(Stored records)
______________________________

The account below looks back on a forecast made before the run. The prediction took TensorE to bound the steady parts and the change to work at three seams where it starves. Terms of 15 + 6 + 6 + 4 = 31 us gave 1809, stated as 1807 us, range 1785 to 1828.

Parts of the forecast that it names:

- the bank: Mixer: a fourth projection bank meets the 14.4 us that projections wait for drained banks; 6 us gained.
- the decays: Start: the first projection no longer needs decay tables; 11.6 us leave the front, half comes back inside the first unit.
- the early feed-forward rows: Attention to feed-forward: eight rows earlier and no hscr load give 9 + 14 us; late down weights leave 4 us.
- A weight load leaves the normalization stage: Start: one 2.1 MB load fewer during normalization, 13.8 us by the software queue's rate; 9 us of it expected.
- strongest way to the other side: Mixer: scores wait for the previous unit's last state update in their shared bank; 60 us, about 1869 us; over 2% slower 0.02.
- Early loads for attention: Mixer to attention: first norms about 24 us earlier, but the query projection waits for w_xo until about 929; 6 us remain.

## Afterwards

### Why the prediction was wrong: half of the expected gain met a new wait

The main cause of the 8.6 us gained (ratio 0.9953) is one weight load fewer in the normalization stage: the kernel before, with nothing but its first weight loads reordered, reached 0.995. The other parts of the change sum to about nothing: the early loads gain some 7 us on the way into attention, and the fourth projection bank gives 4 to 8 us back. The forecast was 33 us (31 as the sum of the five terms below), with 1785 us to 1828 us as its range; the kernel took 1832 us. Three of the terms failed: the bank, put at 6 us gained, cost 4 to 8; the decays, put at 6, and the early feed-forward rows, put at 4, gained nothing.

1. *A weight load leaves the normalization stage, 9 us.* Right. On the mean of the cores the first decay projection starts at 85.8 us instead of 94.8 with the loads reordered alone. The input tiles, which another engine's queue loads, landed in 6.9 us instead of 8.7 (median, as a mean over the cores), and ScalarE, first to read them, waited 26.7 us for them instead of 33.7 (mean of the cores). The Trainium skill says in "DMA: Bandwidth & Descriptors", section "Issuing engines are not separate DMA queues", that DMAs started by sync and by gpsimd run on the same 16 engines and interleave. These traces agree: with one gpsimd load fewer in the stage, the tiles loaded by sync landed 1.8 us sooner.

______________________________

● **EXERCISE DIRECTIONS**:
Each line of the data needs to be repeated exactly.

● **REPLY**:
The account below looks back on a forecast made before the run. The prediction took TensorE to bound the steady parts and the change to work at three seams where it starves. Terms of 15 + 6 + 6 + 4 = 31 us gave 1809, stated as 1807 us, range 1785 to 1828.

Parts of the forecast that it names:

- the bank: Mixer: a fourth projection bank meets the 14.4 us that projections wait for drained banks; 6 us gained.
- the decays: Start: the first projection no longer needs decay tables; 11.6 us leave the front, half comes back inside the first unit.
- the early feed-forward rows: Attention to feed-forward: eight rows earlier and no hscr load give 9 + 14 us; late down weights leave 4 us.
- A weight load leaves the normalization stage: Start: one 2.1 MB load fewer during normalization, 13.8 us by the software queue's rate; 9 us of it expected.
- strongest way to the other side: Mixer: scores wait for the previous unit's last state update in their shared bank; 60 us, about 1869 us; over 2% slower 0.02.
- Early loads for attention: Mixer to attention: first norms about 24 us earlier, but the query projection waits for w_xo until about 929; 6 us remain.

## Afterwards

### Why the prediction was wrong: half of the expected gain met a new wait

The main cause of the 8.6 us gained (ratio 0.9953) is one weight load fewer in the normalization stage: the kernel before, with nothing but its first weight loads reordered, reached 0.995. The other parts of the change sum to about nothing: the early loads gain some 7 us on the way into attention, and the fourth projection bank gives 4 to 8 us back. The forecast was 33 us (31 as the sum of the five terms below), with 1785 us to 1828 us as its range; the kernel took 1832 us. Three of the terms failed: the bank, put at 6 us gained, cost 4 to 8; the decays, put at 6, and the early feed-forward rows, put at 4, gained nothing.

1. *A weight load leaves the normalization stage, 9 us.* Right. On the mean of the cores the first decay projection starts at 85.8 us instead of 94.8 with the loads reordered alone. The input tiles, which another engine's queue loads, landed in 6.9 us instead of 8.7 (median, as a mean over the cores), and ScalarE, first to read them, waited 26.7 us for them instead of 33.7 (mean of the cores). The Trainium skill says in "DMA: Bandwidth & Descriptors", section "Issuing engines are not separate DMA queues", that DMAs started by sync and by gpsimd run on the same 16 engines and interleave. These traces agree: with one gpsimd load fewer in the stage, the tiles loaded by sync landed 1.8 us sooner.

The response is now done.